## Data provided

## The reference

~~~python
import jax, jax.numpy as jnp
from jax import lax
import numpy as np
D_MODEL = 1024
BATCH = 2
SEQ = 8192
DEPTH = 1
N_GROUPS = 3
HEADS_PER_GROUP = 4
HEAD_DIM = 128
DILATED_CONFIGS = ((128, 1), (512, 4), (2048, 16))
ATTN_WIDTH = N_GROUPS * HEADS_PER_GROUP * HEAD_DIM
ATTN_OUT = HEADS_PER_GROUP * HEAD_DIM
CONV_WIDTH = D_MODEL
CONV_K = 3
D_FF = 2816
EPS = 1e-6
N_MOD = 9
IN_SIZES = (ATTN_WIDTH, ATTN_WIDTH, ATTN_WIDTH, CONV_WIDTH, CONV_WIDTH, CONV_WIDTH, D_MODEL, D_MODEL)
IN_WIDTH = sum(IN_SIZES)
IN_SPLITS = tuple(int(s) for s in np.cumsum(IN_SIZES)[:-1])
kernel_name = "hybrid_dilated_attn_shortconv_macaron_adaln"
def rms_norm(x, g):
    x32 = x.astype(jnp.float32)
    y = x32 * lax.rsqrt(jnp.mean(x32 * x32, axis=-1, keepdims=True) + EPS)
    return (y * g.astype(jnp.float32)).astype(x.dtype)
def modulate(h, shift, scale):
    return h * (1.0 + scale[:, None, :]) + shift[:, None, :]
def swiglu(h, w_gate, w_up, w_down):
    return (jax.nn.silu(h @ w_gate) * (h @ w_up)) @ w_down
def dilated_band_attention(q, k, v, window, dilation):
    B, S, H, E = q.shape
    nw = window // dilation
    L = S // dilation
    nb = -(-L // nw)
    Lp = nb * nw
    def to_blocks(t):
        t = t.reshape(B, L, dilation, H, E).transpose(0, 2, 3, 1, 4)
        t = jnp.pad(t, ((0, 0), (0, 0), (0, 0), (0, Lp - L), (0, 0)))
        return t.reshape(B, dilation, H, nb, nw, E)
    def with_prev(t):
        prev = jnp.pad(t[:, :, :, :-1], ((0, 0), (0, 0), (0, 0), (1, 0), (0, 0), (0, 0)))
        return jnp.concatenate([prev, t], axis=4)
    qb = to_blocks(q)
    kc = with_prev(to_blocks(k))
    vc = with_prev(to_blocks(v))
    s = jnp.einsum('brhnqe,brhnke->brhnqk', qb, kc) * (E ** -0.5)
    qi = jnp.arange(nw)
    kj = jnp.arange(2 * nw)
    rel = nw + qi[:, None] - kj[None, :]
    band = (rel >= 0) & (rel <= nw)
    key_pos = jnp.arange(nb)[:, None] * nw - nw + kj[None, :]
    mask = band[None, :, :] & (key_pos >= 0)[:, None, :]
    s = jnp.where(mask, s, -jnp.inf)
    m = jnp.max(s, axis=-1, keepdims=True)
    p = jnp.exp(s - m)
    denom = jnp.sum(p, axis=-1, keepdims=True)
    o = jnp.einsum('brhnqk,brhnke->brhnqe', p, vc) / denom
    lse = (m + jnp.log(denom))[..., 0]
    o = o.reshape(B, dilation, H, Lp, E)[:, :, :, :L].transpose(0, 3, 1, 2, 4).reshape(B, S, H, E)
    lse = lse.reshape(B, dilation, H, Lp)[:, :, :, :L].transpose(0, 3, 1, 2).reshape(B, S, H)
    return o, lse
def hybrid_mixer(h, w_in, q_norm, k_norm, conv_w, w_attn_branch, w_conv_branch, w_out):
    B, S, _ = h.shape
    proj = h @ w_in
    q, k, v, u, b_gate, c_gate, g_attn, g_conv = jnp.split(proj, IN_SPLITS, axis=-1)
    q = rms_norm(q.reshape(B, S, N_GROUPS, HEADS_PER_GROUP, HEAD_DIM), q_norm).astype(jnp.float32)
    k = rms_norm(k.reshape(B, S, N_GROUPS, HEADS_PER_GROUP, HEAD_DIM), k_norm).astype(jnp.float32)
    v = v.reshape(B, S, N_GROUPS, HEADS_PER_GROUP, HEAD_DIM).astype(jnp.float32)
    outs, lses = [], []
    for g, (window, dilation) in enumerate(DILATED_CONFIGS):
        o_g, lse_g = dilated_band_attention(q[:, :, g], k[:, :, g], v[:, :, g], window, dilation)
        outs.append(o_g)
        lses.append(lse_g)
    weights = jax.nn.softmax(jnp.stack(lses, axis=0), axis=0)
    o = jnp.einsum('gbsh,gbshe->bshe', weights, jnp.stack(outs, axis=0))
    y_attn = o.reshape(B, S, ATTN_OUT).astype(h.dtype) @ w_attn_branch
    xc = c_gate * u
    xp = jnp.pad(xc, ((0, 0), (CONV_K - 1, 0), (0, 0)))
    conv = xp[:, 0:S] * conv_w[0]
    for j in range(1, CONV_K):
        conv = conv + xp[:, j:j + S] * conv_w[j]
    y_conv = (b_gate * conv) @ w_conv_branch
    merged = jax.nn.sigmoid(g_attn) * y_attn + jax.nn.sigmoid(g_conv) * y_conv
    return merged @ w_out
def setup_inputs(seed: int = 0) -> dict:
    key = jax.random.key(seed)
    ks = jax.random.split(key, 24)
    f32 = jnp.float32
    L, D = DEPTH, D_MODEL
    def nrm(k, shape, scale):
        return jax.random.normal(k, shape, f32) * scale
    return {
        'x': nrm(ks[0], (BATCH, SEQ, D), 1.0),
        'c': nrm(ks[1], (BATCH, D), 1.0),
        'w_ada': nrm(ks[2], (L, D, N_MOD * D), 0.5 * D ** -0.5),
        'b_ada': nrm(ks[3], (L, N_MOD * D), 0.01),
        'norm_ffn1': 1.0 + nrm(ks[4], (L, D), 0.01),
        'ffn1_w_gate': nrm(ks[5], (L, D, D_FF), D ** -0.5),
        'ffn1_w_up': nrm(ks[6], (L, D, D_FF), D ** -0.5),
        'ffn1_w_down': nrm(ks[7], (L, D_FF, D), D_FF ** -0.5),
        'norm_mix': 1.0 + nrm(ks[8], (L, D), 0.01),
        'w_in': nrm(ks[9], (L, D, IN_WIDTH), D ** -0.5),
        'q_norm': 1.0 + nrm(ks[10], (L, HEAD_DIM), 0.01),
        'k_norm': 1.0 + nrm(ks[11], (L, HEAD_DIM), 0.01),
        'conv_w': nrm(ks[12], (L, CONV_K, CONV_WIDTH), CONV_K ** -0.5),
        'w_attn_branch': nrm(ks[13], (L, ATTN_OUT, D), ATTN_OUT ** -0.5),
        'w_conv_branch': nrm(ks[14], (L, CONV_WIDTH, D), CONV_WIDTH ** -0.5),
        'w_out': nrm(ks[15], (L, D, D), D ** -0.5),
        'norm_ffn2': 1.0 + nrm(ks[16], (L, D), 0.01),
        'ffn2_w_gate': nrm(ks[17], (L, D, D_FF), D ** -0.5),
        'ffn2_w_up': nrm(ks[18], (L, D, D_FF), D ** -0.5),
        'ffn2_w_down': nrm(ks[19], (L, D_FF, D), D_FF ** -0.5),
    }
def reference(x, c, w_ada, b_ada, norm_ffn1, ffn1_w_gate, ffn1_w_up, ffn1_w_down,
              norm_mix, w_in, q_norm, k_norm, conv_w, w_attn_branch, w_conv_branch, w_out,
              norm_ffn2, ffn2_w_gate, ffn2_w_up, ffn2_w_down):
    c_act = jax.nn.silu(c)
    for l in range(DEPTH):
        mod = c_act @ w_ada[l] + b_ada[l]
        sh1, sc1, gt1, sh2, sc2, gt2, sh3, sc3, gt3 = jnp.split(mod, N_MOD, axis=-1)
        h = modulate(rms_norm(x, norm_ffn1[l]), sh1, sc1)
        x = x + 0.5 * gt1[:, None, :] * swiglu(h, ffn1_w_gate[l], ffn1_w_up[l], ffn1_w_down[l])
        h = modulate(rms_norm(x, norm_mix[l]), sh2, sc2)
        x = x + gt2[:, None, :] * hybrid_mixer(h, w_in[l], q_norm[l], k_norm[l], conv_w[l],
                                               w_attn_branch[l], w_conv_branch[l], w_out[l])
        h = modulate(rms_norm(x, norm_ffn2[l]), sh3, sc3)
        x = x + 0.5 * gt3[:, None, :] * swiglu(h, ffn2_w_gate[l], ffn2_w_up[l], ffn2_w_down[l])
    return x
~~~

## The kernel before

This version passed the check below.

## Work request
In the entries above, find the line with "conv = conv" and the line with "(L, D, N_MOD", then restate word for word both of them and every line between, with nothing more.

## Exercise output
        conv = conv + xp[:, j:j + S] * conv_w[j]
    y_conv = (b_gate * conv) @ w_conv_branch
    merged = jax.nn.sigmoid(g_attn) * y_attn + jax.nn.sigmoid(g_conv) * y_conv
    return merged @ w_out
def setup_inputs(seed: int = 0) -> dict:
    key = jax.random.key(seed)
    ks = jax.random.split(key, 24)
    f32 = jnp.float32
    L, D = DEPTH, D_MODEL
    def nrm(k, shape, scale):
        return jax.random.normal(k, shape, f32) * scale
    return {
        'x': nrm(ks[0], (BATCH, SEQ, D), 1.0),
        'c': nrm(ks[1], (BATCH, D), 1.0),
        'w_ada': nrm(ks[2], (L, D, N_MOD * D), 0.5 * D ** -0.5),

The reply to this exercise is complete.